**Directions**: Exactly the lines from the start of the data below through the line containing "N_BRANCHES = 4" must be returned, and no others.

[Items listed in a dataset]
((

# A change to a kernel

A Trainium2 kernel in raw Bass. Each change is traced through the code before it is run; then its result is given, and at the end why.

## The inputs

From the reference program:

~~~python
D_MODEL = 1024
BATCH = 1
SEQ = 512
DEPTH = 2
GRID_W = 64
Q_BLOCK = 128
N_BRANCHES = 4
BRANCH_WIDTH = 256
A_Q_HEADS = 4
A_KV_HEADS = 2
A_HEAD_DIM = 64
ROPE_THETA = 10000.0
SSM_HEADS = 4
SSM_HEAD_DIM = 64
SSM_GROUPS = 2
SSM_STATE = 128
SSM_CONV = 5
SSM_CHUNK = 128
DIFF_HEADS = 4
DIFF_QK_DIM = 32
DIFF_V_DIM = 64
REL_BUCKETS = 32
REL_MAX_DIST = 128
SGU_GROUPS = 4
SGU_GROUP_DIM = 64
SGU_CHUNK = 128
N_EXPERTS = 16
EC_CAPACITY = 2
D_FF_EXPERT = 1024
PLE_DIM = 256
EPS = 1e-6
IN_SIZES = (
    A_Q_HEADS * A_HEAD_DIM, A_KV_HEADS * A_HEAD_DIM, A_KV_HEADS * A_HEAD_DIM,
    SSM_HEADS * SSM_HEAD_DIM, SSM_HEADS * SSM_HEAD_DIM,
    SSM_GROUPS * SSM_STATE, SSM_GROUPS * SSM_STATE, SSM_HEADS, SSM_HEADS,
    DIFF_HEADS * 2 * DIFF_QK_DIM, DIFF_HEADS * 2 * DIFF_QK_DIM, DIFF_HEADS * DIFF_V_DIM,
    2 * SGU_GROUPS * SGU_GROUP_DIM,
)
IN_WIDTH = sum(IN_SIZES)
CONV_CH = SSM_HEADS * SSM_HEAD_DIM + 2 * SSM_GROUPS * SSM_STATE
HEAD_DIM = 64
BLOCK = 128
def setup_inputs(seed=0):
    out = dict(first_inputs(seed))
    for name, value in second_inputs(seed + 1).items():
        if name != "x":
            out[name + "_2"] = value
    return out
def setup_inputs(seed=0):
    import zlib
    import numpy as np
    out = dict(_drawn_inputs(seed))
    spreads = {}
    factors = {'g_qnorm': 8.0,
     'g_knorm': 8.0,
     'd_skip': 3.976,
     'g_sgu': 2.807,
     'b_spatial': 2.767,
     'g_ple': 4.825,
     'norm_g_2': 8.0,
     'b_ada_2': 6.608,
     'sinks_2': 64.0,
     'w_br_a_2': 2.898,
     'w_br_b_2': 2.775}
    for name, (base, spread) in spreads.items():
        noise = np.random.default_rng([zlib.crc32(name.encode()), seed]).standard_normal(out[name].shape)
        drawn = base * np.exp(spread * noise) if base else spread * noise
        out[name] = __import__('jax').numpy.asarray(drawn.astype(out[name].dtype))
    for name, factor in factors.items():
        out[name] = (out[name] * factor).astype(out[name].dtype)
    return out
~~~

))

**Exercise result**:
# A change to a kernel

A Trainium2 kernel in raw Bass. Each change is traced through the code before it is run; then its result is given, and at the end why.

## The inputs

From the reference program:

~~~python
D_MODEL = 1024
BATCH = 1
SEQ = 512
DEPTH = 2
GRID_W = 64
Q_BLOCK = 128
N_BRANCHES = 4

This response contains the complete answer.